**What you are asked to do:**
Go through the data and count each line that has the string "rank". Give that count alone.

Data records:
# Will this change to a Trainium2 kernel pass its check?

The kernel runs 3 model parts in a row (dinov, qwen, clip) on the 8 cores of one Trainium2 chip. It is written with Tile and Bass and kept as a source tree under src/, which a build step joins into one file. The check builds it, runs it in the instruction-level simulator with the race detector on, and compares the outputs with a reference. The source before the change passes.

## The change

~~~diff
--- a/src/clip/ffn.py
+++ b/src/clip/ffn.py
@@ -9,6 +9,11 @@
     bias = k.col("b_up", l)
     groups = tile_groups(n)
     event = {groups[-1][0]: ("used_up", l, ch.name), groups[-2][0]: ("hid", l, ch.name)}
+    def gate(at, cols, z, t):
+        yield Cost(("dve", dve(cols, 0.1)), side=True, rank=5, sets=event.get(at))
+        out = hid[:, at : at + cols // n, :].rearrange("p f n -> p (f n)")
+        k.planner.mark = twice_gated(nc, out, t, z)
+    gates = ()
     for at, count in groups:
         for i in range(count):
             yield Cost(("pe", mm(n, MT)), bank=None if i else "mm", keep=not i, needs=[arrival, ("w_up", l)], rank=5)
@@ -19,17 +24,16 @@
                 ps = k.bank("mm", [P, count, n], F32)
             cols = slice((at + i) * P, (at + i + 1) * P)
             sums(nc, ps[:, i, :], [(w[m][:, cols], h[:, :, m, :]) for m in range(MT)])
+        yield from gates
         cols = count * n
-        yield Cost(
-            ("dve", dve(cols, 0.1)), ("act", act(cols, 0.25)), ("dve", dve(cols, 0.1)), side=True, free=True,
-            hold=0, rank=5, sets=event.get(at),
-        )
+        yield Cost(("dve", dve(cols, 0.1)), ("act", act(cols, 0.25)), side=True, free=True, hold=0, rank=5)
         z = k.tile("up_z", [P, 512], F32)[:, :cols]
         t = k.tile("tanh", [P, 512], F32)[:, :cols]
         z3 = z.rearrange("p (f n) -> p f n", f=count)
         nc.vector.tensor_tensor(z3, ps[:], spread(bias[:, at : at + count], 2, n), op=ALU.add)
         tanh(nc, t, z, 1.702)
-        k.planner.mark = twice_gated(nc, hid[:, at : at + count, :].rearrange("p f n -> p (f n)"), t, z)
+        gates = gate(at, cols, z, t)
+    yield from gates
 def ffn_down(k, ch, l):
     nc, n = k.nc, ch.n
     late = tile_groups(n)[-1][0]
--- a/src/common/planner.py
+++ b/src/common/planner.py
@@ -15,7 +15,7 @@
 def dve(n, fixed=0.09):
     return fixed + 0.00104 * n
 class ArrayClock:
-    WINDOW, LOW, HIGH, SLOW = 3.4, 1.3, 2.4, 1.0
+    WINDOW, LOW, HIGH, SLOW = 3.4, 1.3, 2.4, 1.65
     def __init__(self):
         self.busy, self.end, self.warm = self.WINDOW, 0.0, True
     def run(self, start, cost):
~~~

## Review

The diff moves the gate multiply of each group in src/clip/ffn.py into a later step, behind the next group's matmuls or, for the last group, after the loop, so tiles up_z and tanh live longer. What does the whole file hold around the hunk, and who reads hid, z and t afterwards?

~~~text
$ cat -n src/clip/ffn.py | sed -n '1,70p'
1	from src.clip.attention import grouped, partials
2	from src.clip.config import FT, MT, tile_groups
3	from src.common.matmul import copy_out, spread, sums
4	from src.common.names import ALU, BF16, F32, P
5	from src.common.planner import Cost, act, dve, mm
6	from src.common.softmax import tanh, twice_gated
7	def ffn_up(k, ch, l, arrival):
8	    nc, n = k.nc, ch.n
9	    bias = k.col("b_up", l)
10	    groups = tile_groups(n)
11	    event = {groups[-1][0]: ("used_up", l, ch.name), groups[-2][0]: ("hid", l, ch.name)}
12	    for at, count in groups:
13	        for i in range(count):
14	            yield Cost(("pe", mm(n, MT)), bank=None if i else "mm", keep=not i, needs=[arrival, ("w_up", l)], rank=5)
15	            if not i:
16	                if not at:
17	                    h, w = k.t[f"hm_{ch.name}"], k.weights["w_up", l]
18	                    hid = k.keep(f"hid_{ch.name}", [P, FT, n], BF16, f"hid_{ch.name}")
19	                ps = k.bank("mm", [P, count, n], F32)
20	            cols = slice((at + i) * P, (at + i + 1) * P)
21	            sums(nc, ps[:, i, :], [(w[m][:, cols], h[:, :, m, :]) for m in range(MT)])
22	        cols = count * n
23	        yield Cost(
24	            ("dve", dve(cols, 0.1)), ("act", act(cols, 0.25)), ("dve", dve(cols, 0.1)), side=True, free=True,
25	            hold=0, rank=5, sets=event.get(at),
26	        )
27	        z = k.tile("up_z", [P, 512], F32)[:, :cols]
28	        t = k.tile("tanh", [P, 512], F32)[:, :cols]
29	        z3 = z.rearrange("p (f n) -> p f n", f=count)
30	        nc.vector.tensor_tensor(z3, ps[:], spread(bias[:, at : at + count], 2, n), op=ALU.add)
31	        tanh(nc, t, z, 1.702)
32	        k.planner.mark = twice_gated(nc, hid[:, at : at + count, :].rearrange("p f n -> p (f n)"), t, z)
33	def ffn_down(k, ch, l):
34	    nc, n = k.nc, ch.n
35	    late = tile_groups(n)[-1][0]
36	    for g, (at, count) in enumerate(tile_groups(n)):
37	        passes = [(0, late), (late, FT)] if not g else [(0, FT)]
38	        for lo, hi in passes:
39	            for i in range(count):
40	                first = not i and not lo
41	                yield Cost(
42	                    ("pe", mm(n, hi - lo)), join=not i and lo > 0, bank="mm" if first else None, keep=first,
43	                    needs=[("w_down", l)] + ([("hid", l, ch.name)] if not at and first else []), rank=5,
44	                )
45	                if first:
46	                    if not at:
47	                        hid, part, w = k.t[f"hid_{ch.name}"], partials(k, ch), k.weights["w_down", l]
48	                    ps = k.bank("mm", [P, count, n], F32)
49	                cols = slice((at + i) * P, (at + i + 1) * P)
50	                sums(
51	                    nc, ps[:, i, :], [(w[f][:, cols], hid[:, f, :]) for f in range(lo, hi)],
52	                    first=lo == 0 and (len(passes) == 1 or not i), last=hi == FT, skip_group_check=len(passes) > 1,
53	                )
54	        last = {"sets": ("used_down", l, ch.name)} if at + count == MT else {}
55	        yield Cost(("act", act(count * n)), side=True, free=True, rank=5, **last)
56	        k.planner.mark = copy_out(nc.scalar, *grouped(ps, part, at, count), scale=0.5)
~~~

**Answer below:**
8